### TASK PROMPT
Only the lines from the top of the data through the line containing "3. Are the new" should be duplicated, exactly as they appear.

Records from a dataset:

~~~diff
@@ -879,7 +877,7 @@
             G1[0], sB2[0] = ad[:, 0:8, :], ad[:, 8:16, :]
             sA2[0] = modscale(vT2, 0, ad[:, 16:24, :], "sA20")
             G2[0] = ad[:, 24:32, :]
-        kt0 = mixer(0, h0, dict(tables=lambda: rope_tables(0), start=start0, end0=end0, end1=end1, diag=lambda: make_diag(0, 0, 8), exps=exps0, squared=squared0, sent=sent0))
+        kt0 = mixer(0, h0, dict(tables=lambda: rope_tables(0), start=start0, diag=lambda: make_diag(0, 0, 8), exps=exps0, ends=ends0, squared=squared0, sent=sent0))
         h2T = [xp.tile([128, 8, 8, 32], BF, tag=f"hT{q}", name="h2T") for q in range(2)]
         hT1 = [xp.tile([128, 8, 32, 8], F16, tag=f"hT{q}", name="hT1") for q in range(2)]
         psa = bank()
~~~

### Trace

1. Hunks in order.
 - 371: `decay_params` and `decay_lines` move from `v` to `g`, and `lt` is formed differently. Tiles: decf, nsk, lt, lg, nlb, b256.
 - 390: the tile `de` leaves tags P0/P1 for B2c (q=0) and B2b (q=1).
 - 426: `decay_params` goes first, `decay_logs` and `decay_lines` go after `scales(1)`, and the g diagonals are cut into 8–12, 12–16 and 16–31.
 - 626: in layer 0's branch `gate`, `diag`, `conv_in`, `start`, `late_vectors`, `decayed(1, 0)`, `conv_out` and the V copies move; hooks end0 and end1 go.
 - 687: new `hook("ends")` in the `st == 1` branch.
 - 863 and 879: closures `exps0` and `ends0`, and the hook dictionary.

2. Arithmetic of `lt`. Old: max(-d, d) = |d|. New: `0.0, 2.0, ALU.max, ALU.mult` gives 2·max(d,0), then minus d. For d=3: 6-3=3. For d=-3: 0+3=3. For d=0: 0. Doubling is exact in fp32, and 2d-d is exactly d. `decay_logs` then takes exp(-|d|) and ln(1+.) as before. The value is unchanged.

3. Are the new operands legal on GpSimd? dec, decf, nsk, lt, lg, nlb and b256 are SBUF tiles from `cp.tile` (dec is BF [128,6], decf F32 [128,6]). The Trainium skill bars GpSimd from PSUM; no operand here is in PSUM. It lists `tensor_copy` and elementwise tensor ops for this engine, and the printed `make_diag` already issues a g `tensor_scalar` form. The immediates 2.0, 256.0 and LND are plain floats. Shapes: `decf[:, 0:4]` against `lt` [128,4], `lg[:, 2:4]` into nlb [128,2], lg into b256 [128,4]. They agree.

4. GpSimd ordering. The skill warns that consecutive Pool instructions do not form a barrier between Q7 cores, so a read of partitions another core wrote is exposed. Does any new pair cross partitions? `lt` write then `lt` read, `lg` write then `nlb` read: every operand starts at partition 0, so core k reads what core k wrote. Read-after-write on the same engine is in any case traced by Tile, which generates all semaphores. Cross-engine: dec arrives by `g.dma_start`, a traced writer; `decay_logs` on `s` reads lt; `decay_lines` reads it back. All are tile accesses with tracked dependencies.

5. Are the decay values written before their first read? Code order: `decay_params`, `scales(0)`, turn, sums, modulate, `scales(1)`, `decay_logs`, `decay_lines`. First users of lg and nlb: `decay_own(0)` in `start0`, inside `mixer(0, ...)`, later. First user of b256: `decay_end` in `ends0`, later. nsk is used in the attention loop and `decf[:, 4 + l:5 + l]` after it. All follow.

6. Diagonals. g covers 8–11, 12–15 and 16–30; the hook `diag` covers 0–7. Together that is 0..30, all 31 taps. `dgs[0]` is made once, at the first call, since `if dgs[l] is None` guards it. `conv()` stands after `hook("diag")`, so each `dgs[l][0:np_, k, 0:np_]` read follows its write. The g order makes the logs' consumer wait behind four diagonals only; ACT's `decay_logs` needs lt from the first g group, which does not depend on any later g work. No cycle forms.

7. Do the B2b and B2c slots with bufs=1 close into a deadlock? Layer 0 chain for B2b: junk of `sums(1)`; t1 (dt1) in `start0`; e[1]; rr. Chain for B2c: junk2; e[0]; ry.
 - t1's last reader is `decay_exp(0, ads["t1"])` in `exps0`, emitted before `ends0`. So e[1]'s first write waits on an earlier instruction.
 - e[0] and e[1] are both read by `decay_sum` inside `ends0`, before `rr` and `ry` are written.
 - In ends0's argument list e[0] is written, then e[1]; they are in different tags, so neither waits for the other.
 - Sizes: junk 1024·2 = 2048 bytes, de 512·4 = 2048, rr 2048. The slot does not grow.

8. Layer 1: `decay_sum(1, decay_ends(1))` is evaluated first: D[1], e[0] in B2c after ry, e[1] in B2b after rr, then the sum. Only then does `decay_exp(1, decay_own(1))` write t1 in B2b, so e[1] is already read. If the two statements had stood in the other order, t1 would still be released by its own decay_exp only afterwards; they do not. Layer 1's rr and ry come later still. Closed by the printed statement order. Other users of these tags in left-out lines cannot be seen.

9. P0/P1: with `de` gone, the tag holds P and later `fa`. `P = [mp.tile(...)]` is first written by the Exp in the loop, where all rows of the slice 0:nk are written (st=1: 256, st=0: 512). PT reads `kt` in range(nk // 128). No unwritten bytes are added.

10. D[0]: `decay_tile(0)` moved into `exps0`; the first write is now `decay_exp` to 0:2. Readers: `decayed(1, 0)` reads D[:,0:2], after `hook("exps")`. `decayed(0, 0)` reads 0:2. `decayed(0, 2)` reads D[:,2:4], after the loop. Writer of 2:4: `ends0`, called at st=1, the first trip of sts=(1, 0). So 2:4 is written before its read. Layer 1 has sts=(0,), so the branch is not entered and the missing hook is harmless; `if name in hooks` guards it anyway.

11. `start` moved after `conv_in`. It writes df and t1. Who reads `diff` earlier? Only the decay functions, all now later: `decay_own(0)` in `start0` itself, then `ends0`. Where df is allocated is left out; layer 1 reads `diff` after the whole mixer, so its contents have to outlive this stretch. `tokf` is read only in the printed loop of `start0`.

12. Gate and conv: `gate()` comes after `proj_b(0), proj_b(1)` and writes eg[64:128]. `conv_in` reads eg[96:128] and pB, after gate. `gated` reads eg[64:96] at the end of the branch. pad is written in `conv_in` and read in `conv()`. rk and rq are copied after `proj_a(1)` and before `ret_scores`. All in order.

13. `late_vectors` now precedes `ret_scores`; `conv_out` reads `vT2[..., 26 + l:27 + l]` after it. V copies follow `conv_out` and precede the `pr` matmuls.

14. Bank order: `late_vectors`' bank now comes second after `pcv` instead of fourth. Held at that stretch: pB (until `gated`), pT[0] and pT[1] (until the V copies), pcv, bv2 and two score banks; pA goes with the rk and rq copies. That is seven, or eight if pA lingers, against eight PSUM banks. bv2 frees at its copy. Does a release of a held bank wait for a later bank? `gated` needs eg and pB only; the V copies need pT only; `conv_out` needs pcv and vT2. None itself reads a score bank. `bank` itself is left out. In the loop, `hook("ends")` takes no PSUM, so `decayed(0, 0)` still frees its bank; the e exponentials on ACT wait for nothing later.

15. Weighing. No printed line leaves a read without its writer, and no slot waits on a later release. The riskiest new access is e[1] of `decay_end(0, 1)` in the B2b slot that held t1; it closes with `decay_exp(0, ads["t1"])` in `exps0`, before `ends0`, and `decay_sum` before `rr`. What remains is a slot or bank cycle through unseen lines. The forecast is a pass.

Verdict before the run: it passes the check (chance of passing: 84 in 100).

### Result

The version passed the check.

### RESPONSE AREA
~~~diff
@@ -879,7 +877,7 @@
             G1[0], sB2[0] = ad[:, 0:8, :], ad[:, 8:16, :]
             sA2[0] = modscale(vT2, 0, ad[:, 16:24, :], "sA20")
             G2[0] = ad[:, 24:32, :]
-        kt0 = mixer(0, h0, dict(tables=lambda: rope_tables(0), start=start0, end0=end0, end1=end1, diag=lambda: make_diag(0, 0, 8), exps=exps0, squared=squared0, sent=sent0))
+        kt0 = mixer(0, h0, dict(tables=lambda: rope_tables(0), start=start0, diag=lambda: make_diag(0, 0, 8), exps=exps0, ends=ends0, squared=squared0, sent=sent0))
         h2T = [xp.tile([128, 8, 8, 32], BF, tag=f"hT{q}", name="h2T") for q in range(2)]
         hT1 = [xp.tile([128, 8, 32, 8], F16, tag=f"hT{q}", name="hT1") for q in range(2)]
         psa = bank()
~~~

### Trace

1. Hunks in order.
 - 371: `decay_params` and `decay_lines` move from `v` to `g`, and `lt` is formed differently. Tiles: decf, nsk, lt, lg, nlb, b256.
 - 390: the tile `de` leaves tags P0/P1 for B2c (q=0) and B2b (q=1).
 - 426: `decay_params` goes first, `decay_logs` and `decay_lines` go after `scales(1)`, and the g diagonals are cut into 8–12, 12–16 and 16–31.
 - 626: in layer 0's branch `gate`, `diag`, `conv_in`, `start`, `late_vectors`, `decayed(1, 0)`, `conv_out` and the V copies move; hooks end0 and end1 go.
 - 687: new `hook("ends")` in the `st == 1` branch.
 - 863 and 879: closures `exps0` and `ends0`, and the hook dictionary.

2. Arithmetic of `lt`. Old: max(-d, d) = |d|. New: `0.0, 2.0, ALU.max, ALU.mult` gives 2·max(d,0), then minus d. For d=3: 6-3=3. For d=-3: 0+3=3. For d=0: 0. Doubling is exact in fp32, and 2d-d is exactly d. `decay_logs` then takes exp(-|d|) and ln(1+.) as before. The value is unchanged.

3. Are the new operands legal on GpSimd? dec, decf, nsk, lt, lg, nlb and b256 are SBUF tiles from `cp.tile` (dec is BF [128,6], decf F32 [128,6]). The Trainium skill bars GpSimd from PSUM; no operand here is in PSUM. It lists `tensor_copy` and elementwise tensor ops for this engine, and the printed `make_diag` already issues a g `tensor_scalar` form. The immediates 2.0, 256.0 and LND are plain floats. Shapes: `decf[:, 0:4]` against `lt` [128,4], `lg[:, 2:4]` into nlb [128,2], lg into b256 [128,4]. They agree.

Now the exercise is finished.